▶ **PROBLEM TO WORK ON**: If a line in the data below includes the string "reads", please return a copy of it.

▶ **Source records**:
***

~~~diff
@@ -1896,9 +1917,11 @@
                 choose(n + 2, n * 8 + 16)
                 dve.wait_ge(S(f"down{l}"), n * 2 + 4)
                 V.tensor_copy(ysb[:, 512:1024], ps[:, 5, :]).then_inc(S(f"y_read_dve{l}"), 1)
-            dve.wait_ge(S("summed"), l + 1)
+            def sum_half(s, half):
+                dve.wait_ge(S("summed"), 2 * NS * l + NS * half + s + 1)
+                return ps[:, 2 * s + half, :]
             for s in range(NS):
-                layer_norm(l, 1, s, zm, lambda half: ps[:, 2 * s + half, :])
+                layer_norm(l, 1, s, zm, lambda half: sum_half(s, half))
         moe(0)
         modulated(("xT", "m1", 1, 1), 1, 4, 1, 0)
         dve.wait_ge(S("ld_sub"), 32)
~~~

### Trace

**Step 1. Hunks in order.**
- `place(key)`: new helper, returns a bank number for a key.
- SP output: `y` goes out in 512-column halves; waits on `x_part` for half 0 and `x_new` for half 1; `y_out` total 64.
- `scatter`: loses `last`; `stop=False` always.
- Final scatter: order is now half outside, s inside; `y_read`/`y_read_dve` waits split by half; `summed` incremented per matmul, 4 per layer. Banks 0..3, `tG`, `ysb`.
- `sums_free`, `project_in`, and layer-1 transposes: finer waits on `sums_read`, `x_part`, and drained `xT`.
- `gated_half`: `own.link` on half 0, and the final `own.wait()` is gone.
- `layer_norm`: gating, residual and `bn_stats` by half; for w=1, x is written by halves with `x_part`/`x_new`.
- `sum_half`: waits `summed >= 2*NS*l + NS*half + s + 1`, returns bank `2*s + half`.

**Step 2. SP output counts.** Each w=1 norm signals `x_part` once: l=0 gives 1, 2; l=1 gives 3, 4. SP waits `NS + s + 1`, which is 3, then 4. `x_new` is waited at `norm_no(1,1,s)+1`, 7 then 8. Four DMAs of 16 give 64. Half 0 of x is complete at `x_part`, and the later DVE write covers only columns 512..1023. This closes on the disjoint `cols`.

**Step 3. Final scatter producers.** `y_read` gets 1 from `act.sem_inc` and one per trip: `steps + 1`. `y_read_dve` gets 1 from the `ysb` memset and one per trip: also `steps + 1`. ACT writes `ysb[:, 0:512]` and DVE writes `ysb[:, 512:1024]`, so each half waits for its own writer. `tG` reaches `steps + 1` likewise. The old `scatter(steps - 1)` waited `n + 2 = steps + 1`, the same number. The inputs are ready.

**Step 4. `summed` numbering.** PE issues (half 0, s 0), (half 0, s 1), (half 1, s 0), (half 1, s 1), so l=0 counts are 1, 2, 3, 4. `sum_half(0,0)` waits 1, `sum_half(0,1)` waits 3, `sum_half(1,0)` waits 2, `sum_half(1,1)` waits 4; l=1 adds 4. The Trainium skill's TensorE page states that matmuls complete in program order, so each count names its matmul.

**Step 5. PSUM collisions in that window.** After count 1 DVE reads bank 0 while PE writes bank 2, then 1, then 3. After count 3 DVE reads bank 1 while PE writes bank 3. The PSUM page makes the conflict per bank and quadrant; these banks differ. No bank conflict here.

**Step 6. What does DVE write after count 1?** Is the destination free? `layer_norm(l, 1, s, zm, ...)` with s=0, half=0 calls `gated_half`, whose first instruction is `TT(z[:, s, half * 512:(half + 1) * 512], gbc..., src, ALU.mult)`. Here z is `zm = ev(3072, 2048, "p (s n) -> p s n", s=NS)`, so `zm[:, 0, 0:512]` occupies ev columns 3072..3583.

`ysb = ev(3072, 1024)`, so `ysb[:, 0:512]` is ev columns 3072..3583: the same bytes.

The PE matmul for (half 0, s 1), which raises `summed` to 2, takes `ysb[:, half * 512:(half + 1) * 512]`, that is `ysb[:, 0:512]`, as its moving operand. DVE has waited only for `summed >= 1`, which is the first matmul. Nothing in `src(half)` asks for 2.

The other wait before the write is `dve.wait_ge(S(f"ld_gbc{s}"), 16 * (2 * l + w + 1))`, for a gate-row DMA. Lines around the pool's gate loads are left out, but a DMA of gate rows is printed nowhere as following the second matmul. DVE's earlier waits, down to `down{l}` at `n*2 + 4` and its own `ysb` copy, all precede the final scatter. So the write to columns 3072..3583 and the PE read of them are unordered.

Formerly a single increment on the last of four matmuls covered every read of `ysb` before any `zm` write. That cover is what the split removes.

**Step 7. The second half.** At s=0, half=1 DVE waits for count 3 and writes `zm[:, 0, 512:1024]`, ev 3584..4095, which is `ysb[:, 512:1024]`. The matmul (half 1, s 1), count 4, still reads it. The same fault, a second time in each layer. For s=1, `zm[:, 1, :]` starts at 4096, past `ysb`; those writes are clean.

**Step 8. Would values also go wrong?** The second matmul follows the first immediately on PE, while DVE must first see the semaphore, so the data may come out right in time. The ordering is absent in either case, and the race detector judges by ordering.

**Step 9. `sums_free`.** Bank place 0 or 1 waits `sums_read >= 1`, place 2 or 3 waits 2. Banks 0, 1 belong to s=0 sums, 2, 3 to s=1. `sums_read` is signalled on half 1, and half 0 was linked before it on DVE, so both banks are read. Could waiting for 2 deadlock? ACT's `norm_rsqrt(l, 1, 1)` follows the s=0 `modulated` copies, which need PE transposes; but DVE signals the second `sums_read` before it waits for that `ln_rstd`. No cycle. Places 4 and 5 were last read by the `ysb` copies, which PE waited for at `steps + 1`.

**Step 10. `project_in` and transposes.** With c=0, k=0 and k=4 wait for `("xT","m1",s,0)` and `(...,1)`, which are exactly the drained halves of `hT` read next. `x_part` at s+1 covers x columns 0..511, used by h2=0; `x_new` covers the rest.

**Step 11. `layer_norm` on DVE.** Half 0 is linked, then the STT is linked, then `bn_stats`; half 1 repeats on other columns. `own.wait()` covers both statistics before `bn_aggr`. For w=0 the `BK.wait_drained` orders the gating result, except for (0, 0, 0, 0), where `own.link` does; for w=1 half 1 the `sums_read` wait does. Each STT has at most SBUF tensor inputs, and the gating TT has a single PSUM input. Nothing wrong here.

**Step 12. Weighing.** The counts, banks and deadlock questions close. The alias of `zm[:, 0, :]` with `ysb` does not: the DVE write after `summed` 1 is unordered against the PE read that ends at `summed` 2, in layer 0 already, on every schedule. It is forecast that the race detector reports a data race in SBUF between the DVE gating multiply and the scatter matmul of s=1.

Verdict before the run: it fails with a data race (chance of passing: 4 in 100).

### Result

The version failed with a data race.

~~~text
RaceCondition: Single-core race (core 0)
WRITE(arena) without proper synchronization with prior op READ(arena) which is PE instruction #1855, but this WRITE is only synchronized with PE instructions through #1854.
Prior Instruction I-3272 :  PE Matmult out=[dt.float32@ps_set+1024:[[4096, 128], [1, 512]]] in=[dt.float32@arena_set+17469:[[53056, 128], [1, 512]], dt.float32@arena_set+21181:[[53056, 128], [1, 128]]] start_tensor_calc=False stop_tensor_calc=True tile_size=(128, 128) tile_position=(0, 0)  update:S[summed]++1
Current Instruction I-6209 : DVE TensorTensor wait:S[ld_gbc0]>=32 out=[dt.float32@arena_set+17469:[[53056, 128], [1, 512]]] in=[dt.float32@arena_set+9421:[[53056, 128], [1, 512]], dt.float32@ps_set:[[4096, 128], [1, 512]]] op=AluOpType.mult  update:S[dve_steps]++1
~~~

***

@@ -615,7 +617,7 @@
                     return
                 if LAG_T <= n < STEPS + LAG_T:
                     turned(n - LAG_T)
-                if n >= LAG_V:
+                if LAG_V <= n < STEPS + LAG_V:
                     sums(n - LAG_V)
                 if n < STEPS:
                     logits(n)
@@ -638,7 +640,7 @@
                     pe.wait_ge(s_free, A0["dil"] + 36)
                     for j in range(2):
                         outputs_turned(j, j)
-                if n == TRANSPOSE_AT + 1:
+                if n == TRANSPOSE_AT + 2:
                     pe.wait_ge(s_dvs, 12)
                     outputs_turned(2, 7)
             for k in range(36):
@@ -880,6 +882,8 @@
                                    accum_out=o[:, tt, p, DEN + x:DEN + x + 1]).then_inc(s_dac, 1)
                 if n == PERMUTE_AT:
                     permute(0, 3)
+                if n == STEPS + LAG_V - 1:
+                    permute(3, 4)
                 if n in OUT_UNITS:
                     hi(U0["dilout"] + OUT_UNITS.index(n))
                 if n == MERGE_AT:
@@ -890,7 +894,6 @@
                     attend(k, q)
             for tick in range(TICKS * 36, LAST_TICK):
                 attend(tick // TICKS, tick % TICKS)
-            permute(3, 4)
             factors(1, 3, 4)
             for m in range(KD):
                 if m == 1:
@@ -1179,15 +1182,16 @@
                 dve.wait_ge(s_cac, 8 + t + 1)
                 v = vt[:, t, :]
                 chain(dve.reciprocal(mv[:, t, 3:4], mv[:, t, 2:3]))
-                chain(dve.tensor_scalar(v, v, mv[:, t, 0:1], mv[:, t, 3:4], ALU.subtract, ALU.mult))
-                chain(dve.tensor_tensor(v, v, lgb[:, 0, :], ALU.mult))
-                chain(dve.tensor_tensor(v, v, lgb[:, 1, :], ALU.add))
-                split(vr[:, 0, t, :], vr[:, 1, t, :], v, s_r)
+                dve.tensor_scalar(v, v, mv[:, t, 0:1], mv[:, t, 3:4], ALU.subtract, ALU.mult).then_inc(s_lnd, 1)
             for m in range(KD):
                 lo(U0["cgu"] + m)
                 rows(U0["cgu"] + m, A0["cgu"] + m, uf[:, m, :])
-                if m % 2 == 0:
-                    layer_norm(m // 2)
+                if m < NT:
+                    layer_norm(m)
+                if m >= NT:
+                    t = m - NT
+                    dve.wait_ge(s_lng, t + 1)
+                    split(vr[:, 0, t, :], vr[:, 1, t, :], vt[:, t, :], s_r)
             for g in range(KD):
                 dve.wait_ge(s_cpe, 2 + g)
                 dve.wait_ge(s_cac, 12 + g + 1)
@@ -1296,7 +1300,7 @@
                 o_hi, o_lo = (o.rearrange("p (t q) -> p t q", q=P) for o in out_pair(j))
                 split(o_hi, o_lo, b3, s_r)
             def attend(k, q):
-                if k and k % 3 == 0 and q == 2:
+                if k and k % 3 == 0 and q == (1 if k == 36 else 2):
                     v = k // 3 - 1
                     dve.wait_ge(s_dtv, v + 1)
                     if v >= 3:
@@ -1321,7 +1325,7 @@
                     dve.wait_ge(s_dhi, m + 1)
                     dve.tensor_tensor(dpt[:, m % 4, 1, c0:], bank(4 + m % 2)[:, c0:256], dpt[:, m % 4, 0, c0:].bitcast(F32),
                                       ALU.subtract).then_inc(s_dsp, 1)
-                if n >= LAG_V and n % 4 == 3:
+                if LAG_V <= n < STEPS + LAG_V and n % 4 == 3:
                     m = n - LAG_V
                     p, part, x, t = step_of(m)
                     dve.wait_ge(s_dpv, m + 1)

***

▶ **SOLVED EXERCISE**:
**Step 5. PSUM collisions in that window.** After count 1 DVE reads bank 0 while PE writes bank 2, then 1, then 3. After count 3 DVE reads bank 1 while PE writes bank 3. The PSUM page makes the conflict per bank and quadrant; these banks differ. No bank conflict here.
**Step 7. The second half.** At s=0, half=1 DVE waits for count 3 and writes `zm[:, 0, 512:1024]`, ev 3584..4095, which is `ysb[:, 512:1024]`. The matmul (half 1, s 1), count 4, still reads it. The same fault, a second time in each layer. For s=1, `zm[:, 1, :]` starts at 4096, past `ysb`; those writes are clean.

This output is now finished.